Which of the lines below hold "moves"? Please return each one.

--*--

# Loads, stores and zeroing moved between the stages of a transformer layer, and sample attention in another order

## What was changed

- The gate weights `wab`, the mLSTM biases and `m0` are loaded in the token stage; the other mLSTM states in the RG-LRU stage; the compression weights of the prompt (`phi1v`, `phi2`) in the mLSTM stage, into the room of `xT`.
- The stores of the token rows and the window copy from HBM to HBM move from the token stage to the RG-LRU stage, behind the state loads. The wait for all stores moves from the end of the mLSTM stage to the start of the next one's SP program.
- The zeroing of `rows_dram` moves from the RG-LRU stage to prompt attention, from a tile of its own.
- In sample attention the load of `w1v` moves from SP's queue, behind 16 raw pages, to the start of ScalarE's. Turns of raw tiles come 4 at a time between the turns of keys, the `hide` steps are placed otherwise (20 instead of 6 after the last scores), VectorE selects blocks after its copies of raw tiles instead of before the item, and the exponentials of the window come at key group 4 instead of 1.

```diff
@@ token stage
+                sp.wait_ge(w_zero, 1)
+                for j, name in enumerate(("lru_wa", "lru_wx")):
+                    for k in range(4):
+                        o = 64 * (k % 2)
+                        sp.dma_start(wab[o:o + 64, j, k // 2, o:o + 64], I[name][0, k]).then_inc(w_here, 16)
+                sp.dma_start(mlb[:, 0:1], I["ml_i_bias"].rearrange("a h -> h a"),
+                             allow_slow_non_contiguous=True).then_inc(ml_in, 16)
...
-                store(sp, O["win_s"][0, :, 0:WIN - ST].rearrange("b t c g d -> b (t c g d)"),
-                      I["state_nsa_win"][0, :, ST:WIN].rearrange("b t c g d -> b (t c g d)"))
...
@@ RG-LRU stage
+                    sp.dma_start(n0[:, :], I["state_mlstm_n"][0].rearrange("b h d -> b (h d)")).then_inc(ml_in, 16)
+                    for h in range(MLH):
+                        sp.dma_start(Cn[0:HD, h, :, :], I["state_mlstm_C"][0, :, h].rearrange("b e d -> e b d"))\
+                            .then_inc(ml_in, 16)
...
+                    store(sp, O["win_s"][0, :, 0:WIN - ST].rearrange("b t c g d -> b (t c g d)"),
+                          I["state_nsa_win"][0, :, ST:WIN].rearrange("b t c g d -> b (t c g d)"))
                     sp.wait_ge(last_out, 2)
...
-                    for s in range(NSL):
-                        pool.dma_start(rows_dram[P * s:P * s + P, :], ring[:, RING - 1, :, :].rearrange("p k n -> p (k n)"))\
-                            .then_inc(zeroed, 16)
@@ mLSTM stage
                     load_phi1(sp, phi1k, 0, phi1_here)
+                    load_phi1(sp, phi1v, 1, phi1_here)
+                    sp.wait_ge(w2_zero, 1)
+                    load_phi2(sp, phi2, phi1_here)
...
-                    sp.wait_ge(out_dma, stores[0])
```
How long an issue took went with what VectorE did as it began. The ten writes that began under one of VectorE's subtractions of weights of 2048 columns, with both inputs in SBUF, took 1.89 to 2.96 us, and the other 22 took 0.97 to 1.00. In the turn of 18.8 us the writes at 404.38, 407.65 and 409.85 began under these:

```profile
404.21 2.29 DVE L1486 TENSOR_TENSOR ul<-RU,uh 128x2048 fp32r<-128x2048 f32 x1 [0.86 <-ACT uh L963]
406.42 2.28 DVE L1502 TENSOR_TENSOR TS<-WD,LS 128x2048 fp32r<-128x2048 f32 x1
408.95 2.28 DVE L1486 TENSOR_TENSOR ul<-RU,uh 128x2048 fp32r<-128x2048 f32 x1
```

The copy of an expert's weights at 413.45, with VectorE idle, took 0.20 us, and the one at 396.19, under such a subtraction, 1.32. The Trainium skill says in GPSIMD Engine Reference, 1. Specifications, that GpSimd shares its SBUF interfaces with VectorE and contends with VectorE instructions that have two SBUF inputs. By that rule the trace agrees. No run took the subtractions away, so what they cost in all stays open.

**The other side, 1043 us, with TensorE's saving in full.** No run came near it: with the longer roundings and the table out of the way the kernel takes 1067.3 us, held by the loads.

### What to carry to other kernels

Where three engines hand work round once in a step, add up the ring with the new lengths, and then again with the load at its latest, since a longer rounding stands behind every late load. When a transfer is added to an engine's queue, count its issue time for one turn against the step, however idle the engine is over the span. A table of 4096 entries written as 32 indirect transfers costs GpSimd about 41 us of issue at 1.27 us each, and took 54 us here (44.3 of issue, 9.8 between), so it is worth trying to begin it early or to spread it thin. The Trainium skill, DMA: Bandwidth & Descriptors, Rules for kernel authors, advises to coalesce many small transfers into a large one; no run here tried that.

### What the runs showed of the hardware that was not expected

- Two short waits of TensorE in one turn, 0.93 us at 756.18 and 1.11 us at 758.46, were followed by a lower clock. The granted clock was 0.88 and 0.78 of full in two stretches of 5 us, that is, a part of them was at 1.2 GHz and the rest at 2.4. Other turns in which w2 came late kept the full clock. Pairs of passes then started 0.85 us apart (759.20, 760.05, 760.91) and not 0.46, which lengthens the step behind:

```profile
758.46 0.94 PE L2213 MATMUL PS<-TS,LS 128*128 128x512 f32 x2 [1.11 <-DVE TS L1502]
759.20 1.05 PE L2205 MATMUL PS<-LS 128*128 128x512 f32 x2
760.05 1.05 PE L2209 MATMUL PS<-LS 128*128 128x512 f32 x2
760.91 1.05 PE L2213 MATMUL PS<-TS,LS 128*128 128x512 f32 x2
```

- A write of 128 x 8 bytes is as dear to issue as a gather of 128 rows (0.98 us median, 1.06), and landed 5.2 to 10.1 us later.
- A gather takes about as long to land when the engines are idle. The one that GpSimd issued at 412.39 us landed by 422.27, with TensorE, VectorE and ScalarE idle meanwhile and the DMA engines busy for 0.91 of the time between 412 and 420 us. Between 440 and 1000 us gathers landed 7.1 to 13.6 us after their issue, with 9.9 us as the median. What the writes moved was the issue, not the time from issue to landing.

--*--

### YOUR RESPONSE
- The stores of the token rows and the window copy from HBM to HBM move from the token stage to the RG-LRU stage, behind the state loads. The wait for all stores moves from the end of the mLSTM stage to the start of the next one's SP program.
- The zeroing of `rows_dram` moves from the RG-LRU stage to prompt attention, from a tile of its own.
- In sample attention the load of `w1v` moves from SP's queue, behind 16 raw pages, to the start of ScalarE's. Turns of raw tiles come 4 at a time between the turns of keys, the `hide` steps are placed otherwise (20 instead of 6 after the last scores), VectorE selects blocks after its copies of raw tiles instead of before the item, and the exponentials of the window come at key group 4 instead of 1.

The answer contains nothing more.